Information given START

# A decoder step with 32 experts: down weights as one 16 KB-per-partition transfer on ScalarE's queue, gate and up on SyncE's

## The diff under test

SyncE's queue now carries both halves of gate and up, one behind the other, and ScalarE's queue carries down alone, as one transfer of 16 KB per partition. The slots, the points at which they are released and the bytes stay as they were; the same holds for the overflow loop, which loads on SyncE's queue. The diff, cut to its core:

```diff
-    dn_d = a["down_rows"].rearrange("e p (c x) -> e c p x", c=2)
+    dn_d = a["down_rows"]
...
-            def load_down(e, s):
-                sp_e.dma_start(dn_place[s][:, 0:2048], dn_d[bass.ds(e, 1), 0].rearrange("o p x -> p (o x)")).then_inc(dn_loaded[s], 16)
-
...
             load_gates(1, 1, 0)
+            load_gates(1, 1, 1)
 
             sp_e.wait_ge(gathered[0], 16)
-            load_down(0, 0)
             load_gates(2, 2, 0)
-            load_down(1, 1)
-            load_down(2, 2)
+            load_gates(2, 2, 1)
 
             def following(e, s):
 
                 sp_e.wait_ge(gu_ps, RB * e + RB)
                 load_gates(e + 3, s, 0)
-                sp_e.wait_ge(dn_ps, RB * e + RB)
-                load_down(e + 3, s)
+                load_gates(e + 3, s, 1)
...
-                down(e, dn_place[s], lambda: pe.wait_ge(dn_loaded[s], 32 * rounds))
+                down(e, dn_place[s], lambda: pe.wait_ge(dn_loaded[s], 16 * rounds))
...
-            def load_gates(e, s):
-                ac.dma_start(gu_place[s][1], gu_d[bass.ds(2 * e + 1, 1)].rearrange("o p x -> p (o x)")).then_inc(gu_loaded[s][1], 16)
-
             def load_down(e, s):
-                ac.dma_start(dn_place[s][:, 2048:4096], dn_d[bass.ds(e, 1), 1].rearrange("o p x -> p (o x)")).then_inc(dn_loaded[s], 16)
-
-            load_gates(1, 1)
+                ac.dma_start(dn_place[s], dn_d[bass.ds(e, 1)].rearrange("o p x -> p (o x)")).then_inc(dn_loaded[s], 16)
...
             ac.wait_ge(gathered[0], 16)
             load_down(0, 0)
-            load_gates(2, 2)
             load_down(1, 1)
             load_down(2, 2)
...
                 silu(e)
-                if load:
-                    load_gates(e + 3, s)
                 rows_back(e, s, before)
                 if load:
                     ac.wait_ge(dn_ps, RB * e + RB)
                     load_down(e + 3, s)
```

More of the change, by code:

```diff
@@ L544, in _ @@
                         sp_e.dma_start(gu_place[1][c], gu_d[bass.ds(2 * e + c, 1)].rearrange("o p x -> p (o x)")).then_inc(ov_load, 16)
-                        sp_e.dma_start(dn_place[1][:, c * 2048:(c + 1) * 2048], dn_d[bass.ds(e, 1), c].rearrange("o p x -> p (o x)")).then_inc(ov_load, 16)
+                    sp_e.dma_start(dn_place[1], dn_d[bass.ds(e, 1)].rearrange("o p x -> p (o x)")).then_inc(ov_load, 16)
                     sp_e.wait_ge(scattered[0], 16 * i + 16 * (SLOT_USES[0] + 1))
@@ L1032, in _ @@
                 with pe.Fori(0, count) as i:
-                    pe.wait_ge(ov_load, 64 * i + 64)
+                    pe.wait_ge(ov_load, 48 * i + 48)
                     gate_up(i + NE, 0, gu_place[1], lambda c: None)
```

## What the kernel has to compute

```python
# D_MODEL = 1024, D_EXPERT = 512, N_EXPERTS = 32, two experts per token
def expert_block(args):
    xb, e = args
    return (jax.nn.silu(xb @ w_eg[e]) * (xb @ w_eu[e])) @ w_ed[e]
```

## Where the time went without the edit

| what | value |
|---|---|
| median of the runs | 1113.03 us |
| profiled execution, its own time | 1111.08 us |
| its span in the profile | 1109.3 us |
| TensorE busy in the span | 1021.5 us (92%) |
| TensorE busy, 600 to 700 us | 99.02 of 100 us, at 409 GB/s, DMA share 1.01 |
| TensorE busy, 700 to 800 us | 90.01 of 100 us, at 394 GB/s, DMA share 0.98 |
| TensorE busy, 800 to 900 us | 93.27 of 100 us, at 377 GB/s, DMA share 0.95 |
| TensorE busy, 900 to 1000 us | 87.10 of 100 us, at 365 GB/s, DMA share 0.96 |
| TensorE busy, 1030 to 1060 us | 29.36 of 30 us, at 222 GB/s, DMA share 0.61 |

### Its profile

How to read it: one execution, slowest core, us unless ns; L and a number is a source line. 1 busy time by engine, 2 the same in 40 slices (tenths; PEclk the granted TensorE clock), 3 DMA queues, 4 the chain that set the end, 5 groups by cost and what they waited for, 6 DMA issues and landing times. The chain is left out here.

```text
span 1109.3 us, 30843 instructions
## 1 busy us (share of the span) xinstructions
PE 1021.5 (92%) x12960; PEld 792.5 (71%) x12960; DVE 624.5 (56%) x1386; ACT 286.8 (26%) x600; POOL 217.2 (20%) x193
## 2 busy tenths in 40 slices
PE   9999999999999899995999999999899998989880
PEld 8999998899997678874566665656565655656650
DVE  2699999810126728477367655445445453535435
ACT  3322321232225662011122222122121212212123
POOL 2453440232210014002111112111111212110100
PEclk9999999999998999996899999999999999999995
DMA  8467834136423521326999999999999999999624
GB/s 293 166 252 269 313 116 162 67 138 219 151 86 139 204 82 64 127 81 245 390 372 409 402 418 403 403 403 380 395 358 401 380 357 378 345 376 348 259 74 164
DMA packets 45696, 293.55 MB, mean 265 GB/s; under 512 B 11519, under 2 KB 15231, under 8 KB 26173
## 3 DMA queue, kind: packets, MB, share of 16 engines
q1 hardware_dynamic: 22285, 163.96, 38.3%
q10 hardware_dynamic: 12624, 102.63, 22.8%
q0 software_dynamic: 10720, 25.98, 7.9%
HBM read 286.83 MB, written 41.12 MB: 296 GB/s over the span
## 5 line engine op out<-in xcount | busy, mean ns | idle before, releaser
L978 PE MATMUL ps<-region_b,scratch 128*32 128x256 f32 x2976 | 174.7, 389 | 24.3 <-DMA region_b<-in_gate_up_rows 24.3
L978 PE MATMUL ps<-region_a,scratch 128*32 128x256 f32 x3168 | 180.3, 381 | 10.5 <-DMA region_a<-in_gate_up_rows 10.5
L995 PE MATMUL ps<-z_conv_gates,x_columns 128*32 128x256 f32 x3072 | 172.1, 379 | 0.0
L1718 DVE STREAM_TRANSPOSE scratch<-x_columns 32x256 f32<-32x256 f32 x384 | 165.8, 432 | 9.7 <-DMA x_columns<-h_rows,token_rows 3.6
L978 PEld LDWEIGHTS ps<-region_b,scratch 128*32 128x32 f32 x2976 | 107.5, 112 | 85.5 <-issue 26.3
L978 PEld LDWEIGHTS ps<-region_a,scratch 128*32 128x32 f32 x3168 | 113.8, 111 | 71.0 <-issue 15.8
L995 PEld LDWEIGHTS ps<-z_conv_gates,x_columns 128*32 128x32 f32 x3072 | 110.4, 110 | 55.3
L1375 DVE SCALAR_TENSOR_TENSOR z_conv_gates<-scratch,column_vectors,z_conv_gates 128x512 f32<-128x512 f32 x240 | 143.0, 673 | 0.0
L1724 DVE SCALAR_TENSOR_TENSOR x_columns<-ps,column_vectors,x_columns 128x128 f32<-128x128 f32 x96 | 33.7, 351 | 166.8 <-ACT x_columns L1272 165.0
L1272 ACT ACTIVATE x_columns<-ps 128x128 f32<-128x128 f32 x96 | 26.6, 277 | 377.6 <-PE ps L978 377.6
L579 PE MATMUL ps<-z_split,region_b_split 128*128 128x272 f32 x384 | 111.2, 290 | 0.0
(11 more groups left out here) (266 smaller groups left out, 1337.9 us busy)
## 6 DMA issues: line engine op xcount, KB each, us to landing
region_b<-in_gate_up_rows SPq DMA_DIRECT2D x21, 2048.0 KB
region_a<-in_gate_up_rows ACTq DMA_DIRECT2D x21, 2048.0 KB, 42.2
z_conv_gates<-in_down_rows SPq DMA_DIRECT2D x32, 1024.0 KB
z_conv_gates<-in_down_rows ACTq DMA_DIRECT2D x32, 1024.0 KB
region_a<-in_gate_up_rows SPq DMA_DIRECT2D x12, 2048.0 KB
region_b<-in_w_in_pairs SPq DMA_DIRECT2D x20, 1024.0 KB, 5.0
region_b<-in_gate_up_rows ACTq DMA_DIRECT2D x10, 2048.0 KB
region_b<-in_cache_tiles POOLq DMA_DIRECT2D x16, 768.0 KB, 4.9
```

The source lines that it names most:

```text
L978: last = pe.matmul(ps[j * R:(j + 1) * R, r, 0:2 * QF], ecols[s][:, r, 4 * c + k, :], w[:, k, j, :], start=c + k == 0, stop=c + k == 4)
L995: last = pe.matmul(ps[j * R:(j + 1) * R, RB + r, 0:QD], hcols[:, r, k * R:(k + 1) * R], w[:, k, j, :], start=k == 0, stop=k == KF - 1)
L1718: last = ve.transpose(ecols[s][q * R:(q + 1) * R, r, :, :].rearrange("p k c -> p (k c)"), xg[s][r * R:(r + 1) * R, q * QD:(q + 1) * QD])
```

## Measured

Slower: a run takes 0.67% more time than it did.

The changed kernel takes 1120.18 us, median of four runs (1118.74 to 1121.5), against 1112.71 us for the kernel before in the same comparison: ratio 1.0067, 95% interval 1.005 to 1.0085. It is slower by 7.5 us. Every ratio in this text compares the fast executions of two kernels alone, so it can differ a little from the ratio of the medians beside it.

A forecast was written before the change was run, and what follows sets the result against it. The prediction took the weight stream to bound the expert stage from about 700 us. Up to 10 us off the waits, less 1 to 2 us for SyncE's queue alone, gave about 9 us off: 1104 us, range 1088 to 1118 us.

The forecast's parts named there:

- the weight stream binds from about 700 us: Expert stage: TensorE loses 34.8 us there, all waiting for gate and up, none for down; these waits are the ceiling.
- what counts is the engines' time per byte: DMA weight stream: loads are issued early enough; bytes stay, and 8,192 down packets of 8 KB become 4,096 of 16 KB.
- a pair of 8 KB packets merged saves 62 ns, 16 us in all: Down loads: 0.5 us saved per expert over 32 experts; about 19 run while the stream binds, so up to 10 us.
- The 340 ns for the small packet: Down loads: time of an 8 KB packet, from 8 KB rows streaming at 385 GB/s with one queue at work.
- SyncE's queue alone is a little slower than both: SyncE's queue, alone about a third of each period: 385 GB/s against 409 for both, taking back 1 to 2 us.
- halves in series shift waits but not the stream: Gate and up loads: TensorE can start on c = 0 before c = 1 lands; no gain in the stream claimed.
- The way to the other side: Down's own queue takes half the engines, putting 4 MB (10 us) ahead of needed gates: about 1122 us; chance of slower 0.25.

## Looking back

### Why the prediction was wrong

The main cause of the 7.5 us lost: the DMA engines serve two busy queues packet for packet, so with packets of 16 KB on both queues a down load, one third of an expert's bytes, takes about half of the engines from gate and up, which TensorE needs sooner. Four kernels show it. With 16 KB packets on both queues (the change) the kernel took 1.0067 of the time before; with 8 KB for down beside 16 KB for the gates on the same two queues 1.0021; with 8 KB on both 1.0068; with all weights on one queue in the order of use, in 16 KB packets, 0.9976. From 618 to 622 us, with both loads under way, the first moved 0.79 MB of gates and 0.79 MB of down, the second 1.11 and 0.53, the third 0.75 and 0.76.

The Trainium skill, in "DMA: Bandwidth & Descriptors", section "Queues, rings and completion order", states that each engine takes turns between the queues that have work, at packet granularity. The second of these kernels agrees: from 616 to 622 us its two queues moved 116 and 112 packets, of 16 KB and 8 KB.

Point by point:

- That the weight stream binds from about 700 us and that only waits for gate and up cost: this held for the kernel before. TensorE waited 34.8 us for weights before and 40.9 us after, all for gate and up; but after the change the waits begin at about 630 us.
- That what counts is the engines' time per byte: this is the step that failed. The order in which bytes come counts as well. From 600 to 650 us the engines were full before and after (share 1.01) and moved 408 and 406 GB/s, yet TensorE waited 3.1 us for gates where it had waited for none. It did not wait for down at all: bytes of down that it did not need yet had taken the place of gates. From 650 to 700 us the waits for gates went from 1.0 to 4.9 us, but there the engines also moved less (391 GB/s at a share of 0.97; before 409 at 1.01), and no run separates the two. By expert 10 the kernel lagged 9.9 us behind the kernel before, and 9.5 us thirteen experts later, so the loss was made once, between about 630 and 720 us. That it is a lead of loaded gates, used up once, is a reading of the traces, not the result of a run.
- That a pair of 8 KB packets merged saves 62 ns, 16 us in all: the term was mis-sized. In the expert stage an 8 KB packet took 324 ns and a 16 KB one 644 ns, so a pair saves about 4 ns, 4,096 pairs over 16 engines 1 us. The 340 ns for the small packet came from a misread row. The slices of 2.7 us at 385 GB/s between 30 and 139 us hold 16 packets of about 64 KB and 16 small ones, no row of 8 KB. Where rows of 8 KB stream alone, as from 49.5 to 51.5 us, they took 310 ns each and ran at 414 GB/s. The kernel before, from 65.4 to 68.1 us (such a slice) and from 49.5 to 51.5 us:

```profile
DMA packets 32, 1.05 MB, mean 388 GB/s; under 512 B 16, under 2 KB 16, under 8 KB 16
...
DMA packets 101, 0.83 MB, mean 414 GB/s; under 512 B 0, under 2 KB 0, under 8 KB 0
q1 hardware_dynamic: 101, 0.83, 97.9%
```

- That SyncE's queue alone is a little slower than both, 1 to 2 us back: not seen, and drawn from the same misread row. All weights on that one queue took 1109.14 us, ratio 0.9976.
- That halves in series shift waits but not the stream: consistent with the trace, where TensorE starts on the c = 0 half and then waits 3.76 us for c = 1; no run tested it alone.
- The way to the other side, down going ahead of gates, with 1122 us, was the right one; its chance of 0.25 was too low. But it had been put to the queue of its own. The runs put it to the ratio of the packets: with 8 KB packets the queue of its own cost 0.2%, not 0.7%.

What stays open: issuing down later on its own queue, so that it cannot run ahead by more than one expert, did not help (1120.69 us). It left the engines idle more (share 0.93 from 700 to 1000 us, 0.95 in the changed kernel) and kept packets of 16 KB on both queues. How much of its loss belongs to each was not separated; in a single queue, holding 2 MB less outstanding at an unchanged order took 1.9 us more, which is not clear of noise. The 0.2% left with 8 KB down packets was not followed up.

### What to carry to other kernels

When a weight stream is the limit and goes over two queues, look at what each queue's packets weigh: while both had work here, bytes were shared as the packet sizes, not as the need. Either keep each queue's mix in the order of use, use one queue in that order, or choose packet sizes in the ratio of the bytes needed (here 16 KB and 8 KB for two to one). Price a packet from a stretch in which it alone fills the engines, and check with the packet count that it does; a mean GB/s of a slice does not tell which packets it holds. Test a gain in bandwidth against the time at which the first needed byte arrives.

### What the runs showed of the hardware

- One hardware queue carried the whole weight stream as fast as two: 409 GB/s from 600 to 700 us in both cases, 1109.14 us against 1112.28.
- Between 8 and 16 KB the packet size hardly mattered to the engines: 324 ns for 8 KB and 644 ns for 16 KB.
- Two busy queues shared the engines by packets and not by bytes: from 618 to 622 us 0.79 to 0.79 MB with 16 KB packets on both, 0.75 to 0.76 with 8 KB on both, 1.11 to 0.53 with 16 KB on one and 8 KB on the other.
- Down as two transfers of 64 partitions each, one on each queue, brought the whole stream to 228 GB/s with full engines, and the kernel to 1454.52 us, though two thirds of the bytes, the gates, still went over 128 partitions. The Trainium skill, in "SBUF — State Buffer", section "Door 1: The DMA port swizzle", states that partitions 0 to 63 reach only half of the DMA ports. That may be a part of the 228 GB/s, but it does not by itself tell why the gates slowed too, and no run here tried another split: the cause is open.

Information given END

▶ Task goal: Where a line above contains the word "lambda", copy that line.

▶ Expected answer:
-                down(e, dn_place[s], lambda: pe.wait_ge(dn_loaded[s], 32 * rounds))
+                down(e, dn_place[s], lambda: pe.wait_ge(dn_loaded[s], 16 * rounds))
                     gate_up(i + NE, 0, gu_place[1], lambda c: None)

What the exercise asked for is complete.